**AIM OF THE TASK:** Copy out every line in the entries below that includes "mult".
□ □ □ □
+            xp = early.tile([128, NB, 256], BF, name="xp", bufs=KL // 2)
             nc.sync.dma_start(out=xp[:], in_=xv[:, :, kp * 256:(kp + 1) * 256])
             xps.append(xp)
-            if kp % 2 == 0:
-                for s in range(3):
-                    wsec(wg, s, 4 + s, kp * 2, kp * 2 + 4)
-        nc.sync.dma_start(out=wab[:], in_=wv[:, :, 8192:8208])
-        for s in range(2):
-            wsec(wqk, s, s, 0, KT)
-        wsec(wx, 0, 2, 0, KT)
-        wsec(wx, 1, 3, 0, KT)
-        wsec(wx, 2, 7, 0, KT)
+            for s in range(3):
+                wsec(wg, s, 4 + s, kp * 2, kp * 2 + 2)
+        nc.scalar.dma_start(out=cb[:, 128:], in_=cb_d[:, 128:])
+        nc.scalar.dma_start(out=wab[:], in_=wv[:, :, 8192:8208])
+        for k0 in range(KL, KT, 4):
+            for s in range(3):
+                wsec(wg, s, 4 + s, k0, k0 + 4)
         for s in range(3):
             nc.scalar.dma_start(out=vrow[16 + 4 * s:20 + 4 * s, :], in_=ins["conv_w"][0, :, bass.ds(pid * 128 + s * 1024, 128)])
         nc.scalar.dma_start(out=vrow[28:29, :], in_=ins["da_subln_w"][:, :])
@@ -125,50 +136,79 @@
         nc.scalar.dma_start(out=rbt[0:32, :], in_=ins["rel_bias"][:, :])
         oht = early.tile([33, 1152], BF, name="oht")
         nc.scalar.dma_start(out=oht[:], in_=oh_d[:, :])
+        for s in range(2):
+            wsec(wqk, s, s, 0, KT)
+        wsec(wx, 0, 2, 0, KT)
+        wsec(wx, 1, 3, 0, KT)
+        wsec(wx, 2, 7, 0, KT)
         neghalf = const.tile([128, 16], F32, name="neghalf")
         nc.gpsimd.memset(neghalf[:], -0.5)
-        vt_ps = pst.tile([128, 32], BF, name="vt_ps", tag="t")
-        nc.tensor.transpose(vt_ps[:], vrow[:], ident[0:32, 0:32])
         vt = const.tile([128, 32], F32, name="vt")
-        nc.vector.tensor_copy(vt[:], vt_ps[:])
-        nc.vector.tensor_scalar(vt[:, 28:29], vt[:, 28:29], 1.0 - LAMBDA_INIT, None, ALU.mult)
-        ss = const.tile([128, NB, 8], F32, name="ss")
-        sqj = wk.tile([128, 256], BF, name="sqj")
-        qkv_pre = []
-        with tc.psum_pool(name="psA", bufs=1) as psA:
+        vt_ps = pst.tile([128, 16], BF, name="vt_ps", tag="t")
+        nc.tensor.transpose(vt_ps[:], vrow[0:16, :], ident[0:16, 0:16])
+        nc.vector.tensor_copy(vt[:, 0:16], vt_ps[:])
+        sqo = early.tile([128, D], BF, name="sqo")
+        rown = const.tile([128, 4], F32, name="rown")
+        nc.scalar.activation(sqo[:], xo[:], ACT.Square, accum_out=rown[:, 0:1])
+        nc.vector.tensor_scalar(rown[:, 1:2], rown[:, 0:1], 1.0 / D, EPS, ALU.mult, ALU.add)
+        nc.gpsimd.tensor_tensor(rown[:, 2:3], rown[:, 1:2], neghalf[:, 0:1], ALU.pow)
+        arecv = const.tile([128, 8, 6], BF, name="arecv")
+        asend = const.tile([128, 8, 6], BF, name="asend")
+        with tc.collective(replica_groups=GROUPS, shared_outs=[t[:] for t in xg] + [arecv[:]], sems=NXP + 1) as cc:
□ □ □ □
**RESPONSE TO THE TASK:**
-        nc.vector.tensor_scalar(vt[:, 28:29], vt[:, 28:29], 1.0 - LAMBDA_INIT, None, ALU.mult)
+        nc.vector.tensor_scalar(rown[:, 1:2], rown[:, 0:1], 1.0 / D, EPS, ALU.mult, ALU.add)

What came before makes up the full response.